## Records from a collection
[Start of Attachment]
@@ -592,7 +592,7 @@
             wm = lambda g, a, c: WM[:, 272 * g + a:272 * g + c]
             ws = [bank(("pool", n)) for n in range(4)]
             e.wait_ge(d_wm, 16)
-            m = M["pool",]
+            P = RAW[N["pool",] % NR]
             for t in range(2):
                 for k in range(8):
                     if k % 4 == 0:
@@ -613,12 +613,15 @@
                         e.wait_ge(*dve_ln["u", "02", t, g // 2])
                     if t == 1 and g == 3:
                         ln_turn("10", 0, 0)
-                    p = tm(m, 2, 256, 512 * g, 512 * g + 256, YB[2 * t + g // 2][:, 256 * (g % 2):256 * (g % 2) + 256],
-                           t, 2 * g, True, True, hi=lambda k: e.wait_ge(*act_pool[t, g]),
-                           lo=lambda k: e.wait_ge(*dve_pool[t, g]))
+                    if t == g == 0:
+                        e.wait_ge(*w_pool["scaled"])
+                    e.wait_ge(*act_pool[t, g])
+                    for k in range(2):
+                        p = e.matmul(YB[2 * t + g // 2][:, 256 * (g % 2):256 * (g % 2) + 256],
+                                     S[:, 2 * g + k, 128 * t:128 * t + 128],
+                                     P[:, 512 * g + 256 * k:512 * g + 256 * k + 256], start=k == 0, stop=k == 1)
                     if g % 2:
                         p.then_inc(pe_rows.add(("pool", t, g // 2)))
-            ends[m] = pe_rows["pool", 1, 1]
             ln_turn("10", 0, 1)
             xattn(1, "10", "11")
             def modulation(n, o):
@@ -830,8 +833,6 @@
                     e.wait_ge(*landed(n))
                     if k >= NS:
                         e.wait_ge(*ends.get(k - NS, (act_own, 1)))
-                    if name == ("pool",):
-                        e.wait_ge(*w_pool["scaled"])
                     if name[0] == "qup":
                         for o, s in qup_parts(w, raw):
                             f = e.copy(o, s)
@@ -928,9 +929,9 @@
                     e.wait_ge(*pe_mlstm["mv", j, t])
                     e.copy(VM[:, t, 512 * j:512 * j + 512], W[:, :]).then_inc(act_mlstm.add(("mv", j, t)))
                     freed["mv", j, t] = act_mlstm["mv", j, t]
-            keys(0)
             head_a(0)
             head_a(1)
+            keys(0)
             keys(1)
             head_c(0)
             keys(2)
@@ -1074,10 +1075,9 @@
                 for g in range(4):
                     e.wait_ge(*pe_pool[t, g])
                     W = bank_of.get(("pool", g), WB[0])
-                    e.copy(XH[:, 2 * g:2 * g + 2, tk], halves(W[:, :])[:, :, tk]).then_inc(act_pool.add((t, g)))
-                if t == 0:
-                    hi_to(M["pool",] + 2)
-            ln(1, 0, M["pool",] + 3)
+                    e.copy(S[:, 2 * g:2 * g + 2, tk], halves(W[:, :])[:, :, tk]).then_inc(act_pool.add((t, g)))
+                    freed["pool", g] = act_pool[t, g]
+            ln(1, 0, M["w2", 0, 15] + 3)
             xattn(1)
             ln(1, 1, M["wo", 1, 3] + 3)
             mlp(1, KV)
[End of Attachment]
Would you print exactly the lines from the first line of the entries above through the line that has "-830,8 +833,6 @@", both included, and stop there?

## Response to the task
@@ -592,7 +592,7 @@
             wm = lambda g, a, c: WM[:, 272 * g + a:272 * g + c]
             ws = [bank(("pool", n)) for n in range(4)]
             e.wait_ge(d_wm, 16)
-            m = M["pool",]
+            P = RAW[N["pool",] % NR]
             for t in range(2):
                 for k in range(8):
                     if k % 4 == 0:
@@ -613,12 +613,15 @@
                         e.wait_ge(*dve_ln["u", "02", t, g // 2])
                     if t == 1 and g == 3:
                         ln_turn("10", 0, 0)
-                    p = tm(m, 2, 256, 512 * g, 512 * g + 256, YB[2 * t + g // 2][:, 256 * (g % 2):256 * (g % 2) + 256],
-                           t, 2 * g, True, True, hi=lambda k: e.wait_ge(*act_pool[t, g]),
-                           lo=lambda k: e.wait_ge(*dve_pool[t, g]))
+                    if t == g == 0:
+                        e.wait_ge(*w_pool["scaled"])
+                    e.wait_ge(*act_pool[t, g])
+                    for k in range(2):
+                        p = e.matmul(YB[2 * t + g // 2][:, 256 * (g % 2):256 * (g % 2) + 256],
+                                     S[:, 2 * g + k, 128 * t:128 * t + 128],
+                                     P[:, 512 * g + 256 * k:512 * g + 256 * k + 256], start=k == 0, stop=k == 1)
                     if g % 2:
                         p.then_inc(pe_rows.add(("pool", t, g // 2)))
-            ends[m] = pe_rows["pool", 1, 1]
             ln_turn("10", 0, 1)
             xattn(1, "10", "11")
             def modulation(n, o):
@@ -830,8 +833,6 @@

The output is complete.